- Activity -
After reading the entries below, copy word for word the lines from the first through the line containing "dve.wait_ge(*z_written(pr_, p, g))", and stop there.

(Recorded data)
◆ ◆ ◆ ◆ ◆

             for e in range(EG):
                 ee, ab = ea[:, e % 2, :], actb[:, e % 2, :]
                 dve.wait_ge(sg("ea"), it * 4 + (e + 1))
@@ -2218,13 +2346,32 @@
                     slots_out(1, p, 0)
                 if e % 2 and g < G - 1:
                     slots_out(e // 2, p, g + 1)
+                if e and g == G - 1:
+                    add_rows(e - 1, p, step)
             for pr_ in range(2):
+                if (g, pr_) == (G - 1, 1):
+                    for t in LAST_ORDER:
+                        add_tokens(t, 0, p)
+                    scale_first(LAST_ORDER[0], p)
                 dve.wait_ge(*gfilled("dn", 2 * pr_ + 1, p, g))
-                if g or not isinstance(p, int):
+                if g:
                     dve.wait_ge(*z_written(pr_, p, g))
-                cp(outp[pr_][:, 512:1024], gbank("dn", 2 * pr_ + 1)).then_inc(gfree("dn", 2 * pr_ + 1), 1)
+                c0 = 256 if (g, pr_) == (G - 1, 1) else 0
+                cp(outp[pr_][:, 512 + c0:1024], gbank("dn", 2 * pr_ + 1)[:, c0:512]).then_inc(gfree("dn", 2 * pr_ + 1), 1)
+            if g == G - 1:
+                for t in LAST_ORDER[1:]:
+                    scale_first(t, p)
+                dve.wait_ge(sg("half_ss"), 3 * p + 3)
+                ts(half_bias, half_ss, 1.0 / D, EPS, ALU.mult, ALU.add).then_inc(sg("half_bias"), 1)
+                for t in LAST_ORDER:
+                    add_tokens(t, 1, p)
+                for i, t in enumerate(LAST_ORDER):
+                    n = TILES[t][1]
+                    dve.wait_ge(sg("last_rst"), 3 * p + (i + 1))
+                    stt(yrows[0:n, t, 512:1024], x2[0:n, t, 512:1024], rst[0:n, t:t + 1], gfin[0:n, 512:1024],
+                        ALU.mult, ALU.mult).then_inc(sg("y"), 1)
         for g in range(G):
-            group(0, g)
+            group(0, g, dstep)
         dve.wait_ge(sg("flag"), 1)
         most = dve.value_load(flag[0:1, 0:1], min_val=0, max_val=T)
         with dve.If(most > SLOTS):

◆ ◆ ◆ ◆ ◆

- Answer area -
             for e in range(EG):
                 ee, ab = ea[:, e % 2, :], actb[:, e % 2, :]
                 dve.wait_ge(sg("ea"), it * 4 + (e + 1))
@@ -2218,13 +2346,32 @@
                     slots_out(1, p, 0)
                 if e % 2 and g < G - 1:
                     slots_out(e // 2, p, g + 1)
+                if e and g == G - 1:
+                    add_rows(e - 1, p, step)
             for pr_ in range(2):
+                if (g, pr_) == (G - 1, 1):
+                    for t in LAST_ORDER:
+                        add_tokens(t, 0, p)
+                    scale_first(LAST_ORDER[0], p)
                 dve.wait_ge(*gfilled("dn", 2 * pr_ + 1, p, g))
-                if g or not isinstance(p, int):
+                if g:
                     dve.wait_ge(*z_written(pr_, p, g))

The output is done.